## What is needed:
Only a number is wanted here: the count of lines in the entries below that contain the word "turned".

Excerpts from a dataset

--

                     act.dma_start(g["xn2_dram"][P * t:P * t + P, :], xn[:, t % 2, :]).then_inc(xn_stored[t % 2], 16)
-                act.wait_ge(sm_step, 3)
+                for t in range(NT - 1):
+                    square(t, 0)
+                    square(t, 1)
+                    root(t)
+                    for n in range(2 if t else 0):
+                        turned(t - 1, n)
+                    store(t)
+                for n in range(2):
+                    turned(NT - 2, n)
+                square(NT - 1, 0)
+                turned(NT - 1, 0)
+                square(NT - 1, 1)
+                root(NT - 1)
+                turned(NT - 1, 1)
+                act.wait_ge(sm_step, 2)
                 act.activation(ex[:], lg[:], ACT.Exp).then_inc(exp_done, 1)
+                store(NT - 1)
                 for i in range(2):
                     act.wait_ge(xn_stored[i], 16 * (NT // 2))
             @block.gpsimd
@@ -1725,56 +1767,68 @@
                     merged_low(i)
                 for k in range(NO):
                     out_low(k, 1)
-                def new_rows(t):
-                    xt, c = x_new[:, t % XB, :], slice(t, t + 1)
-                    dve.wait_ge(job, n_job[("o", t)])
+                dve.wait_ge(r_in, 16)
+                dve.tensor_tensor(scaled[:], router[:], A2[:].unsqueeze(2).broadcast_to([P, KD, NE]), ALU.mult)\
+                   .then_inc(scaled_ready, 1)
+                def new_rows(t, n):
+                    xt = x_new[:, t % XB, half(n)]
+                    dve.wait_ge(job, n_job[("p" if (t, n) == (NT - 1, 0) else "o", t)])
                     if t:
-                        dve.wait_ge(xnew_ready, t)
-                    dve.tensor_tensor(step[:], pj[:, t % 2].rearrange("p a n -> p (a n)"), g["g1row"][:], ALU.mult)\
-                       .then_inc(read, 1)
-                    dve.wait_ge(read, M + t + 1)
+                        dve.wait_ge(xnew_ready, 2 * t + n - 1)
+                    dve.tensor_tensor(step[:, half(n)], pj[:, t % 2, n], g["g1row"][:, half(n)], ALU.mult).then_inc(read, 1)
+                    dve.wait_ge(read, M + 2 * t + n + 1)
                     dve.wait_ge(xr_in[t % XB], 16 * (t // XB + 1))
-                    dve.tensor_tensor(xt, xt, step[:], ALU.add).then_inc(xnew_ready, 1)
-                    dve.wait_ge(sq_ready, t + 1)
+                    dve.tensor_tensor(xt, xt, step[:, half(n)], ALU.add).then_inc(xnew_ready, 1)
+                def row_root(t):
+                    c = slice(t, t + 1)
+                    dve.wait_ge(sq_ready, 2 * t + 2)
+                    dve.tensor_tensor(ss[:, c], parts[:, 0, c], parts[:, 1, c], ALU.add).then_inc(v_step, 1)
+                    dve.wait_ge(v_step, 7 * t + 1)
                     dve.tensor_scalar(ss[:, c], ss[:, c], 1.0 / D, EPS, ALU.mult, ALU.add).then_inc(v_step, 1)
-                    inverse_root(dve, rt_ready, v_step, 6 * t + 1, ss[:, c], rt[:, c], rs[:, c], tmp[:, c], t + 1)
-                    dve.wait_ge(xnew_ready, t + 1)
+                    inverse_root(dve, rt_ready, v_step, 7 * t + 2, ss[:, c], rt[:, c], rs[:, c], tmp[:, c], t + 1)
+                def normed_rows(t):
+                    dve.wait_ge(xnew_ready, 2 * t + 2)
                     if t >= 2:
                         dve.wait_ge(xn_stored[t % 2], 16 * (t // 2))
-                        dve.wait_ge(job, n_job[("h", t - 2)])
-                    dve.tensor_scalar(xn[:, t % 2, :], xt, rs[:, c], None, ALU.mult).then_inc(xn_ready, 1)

--

## Result for this task:
4